== WHAT TO WORK ON ==
Show every line from the entries that follow which holds the word "nine".

RAW DATA Start Marker

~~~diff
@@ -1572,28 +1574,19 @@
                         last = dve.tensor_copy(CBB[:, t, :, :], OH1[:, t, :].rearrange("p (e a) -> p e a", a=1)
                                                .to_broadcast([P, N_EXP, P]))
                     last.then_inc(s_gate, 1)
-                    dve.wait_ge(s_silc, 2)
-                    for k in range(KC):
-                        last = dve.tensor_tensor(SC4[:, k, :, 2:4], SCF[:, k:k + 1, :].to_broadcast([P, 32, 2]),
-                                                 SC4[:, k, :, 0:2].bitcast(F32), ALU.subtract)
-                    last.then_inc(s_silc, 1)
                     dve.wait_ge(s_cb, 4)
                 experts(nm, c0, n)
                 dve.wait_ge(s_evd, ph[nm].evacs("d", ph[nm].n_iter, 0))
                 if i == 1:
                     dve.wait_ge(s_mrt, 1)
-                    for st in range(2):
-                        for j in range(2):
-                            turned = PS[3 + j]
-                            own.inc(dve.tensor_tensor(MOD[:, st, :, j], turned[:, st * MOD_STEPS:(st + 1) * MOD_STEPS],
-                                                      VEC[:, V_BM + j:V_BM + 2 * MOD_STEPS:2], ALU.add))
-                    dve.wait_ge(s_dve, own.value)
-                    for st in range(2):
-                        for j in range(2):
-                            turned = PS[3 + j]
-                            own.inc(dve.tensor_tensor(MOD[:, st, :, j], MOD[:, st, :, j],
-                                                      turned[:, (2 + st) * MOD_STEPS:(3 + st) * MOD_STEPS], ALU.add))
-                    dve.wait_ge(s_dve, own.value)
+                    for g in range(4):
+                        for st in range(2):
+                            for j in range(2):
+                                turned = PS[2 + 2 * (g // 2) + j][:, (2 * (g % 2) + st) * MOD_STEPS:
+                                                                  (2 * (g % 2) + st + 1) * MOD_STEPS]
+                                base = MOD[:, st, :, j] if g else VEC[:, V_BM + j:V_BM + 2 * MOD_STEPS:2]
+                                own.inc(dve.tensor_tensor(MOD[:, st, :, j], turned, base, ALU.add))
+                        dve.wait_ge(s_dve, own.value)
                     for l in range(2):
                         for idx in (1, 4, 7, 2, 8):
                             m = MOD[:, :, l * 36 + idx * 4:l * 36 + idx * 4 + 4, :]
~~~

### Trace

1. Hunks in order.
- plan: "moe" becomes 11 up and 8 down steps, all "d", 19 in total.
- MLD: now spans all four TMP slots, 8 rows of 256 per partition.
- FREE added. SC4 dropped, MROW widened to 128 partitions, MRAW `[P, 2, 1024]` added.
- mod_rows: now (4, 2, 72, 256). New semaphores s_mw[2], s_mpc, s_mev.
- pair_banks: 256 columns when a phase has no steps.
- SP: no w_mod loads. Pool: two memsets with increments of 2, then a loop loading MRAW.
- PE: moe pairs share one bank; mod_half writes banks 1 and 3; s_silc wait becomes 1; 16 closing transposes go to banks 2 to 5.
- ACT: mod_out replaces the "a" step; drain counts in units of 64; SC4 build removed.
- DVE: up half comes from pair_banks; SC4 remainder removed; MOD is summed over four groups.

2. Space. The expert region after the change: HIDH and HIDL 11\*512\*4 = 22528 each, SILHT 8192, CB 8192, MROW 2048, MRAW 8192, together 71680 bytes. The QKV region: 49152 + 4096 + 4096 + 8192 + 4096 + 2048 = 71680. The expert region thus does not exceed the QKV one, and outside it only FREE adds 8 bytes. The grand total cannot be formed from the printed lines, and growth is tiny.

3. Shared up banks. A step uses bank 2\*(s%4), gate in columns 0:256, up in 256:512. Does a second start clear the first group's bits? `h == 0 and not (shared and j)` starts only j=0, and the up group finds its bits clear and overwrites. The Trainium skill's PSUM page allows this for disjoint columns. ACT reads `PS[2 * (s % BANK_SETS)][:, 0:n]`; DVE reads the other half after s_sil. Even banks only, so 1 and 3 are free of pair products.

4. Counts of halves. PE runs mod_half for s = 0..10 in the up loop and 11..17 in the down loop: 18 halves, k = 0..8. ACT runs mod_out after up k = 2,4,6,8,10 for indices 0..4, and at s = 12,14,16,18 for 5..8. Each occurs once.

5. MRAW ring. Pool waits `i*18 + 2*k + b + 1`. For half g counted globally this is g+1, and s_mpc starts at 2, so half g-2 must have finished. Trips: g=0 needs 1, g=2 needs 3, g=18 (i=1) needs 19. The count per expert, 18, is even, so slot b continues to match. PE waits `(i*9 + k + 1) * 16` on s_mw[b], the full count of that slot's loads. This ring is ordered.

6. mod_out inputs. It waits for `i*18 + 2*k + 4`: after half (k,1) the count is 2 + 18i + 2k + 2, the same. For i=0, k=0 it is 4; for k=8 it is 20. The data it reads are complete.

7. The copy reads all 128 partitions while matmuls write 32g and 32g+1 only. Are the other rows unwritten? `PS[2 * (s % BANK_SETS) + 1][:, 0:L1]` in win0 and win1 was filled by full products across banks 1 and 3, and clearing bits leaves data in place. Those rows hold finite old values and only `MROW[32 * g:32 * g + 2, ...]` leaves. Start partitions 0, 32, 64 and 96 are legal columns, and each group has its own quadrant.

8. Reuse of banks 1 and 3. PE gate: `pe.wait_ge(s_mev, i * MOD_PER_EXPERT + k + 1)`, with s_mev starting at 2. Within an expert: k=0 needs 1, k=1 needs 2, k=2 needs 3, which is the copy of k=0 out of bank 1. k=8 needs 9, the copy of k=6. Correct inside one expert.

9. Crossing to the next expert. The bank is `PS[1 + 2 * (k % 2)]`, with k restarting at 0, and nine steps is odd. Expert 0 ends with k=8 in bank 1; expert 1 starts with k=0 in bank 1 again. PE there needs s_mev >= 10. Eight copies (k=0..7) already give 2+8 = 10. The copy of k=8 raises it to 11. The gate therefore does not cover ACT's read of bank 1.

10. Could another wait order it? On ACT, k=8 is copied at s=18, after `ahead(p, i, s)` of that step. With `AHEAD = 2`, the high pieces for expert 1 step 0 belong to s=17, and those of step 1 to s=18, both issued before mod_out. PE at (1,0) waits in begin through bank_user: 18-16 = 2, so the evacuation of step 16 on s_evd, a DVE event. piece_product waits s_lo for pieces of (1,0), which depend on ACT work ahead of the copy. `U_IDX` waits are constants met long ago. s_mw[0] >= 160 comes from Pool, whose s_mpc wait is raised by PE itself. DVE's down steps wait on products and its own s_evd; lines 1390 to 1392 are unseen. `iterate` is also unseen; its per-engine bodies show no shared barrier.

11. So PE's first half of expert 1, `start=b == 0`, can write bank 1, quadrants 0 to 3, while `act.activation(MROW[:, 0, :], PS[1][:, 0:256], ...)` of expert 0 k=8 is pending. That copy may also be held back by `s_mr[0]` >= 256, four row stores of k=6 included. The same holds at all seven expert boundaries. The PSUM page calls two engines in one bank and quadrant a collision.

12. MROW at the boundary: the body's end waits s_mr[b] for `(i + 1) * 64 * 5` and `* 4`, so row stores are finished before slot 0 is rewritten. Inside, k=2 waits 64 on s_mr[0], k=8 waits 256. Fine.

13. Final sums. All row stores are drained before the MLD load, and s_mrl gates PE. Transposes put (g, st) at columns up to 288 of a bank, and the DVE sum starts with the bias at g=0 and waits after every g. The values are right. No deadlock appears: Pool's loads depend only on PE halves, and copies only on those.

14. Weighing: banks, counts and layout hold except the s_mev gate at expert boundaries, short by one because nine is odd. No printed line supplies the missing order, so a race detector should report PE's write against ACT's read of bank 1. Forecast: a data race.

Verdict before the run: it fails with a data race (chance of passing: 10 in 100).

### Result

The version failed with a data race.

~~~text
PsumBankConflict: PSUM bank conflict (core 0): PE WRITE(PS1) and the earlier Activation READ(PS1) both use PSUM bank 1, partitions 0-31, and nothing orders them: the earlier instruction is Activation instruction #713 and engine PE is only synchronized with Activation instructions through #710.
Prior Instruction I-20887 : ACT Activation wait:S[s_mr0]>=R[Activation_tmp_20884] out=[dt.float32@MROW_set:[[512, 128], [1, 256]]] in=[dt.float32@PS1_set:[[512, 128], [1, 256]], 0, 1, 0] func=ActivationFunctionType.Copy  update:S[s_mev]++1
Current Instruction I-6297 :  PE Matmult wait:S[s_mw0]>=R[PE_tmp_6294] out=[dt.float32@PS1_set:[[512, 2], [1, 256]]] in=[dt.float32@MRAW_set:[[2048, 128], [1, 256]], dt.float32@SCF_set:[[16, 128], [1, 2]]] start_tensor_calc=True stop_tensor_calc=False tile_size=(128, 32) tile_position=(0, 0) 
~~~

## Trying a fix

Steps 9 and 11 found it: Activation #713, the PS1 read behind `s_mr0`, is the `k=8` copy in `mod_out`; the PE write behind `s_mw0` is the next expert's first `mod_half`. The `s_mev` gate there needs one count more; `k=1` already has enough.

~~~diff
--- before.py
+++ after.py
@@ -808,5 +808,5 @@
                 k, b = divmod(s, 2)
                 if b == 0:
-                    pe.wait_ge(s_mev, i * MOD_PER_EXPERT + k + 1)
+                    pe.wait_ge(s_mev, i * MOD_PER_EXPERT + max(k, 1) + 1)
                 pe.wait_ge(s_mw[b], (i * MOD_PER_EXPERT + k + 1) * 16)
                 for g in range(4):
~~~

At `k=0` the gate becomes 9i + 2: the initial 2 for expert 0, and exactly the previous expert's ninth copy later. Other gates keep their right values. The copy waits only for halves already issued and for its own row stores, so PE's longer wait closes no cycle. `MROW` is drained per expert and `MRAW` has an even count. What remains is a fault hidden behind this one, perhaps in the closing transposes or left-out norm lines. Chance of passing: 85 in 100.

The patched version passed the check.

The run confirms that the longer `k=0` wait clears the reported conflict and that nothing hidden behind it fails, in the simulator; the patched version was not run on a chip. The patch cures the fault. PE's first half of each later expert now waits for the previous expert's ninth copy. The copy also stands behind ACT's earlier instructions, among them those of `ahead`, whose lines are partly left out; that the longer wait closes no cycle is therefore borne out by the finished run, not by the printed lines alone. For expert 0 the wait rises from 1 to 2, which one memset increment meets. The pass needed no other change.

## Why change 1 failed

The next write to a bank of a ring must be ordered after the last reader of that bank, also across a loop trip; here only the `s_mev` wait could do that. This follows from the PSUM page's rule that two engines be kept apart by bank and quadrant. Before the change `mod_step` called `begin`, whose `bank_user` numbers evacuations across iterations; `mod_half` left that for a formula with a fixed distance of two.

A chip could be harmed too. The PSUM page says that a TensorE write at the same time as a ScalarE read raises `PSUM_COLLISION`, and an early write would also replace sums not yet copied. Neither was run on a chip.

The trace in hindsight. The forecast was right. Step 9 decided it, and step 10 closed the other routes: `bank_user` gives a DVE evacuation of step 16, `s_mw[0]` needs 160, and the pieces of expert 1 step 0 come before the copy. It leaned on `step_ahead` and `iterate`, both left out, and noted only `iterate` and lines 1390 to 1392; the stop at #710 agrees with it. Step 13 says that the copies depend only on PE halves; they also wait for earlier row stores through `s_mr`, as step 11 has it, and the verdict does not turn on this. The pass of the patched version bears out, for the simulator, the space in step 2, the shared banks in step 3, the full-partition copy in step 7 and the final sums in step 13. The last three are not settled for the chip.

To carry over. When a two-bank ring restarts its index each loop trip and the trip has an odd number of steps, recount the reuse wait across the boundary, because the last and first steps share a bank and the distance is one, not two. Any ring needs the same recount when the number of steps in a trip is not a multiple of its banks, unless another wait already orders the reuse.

RAW DATA End Marker

== EXERCISE ANSWER ==
9. Crossing to the next expert. The bank is `PS[1 + 2 * (k % 2)]`, with k restarting at 0, and nine steps is odd. Expert 0 ends with k=8 in bank 1; expert 1 starts with k=0 in bank 1 again. PE there needs s_mev >= 10. Eight copies (k=0..7) already give 2+8 = 10. The copy of k=8 raises it to 11. The gate therefore does not cover ACT's read of bank 1.
14. Weighing: banks, counts and layout hold except the s_mev gate at expert boundaries, short by one because nine is odd. No printed line supplies the missing order, so a race detector should report PE's write against ACT's read of bank 1. Forecast: a data race.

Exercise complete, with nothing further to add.